**THE TASK**
Give the number of lines in these entries that contain "last", and nothing more.

**DATASET RECORDS**
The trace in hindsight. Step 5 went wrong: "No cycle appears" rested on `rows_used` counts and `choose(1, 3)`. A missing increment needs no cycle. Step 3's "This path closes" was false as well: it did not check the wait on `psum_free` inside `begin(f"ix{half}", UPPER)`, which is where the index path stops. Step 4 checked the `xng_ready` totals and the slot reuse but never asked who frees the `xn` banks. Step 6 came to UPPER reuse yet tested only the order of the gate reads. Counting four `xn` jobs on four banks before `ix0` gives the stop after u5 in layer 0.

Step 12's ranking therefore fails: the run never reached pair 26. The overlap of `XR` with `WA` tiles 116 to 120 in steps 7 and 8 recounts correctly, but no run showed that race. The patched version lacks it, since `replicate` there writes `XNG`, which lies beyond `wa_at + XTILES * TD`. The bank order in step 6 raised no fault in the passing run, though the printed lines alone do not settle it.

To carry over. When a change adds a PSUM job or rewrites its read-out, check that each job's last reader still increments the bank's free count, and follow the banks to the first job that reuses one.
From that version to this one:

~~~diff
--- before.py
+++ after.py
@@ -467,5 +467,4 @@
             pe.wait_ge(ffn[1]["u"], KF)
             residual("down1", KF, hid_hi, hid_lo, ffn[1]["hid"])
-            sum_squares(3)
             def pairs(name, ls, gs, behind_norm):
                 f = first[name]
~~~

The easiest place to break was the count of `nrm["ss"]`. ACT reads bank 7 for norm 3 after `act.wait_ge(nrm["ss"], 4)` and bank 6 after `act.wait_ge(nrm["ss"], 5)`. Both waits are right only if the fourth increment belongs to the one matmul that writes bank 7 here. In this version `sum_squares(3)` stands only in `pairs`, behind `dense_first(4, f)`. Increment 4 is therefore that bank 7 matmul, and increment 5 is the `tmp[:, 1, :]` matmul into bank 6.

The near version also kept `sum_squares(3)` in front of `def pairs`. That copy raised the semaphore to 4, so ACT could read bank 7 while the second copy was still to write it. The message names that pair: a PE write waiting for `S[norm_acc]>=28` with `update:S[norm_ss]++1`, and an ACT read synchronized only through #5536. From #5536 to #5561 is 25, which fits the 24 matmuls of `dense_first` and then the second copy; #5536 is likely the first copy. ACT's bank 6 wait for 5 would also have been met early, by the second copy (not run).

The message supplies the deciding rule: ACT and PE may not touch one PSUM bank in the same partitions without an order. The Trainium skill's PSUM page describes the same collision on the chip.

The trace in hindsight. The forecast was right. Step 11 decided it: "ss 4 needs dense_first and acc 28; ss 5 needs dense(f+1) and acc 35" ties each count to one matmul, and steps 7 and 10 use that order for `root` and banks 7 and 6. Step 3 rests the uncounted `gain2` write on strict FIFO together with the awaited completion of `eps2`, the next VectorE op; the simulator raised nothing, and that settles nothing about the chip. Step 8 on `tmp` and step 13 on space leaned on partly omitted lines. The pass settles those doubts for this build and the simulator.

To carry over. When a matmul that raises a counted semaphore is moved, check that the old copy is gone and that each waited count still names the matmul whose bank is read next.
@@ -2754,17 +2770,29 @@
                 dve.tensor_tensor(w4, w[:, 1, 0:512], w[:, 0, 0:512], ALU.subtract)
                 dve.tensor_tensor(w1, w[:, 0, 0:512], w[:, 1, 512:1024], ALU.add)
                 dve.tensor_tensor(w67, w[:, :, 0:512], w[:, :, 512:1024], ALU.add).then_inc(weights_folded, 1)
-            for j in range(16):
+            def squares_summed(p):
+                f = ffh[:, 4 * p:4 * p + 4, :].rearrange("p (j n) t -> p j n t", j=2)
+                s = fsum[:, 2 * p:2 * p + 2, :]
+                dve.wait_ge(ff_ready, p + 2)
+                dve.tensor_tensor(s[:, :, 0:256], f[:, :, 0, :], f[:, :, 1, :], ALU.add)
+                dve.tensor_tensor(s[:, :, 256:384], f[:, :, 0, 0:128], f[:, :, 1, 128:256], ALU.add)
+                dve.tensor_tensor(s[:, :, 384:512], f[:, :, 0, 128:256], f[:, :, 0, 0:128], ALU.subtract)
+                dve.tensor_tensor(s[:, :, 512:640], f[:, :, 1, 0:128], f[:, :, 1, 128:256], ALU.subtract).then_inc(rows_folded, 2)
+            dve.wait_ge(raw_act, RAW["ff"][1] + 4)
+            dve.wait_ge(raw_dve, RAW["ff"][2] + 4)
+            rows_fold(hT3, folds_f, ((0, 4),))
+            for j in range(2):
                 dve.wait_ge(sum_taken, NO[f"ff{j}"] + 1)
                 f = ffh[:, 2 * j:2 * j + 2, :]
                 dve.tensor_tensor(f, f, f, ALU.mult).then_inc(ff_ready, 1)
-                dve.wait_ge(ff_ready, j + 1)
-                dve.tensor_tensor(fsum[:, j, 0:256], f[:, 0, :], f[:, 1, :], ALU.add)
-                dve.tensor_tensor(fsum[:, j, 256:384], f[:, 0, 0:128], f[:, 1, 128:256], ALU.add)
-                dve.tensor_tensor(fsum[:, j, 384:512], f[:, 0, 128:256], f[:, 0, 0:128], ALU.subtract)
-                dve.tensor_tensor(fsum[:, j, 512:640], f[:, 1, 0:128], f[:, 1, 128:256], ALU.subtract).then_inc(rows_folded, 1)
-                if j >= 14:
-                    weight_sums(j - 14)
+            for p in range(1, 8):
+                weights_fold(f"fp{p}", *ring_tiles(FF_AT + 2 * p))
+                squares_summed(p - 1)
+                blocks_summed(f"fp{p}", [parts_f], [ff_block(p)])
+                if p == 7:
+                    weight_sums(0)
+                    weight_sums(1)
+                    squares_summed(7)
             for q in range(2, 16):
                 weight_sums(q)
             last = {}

**EXPECTED ANSWER**
2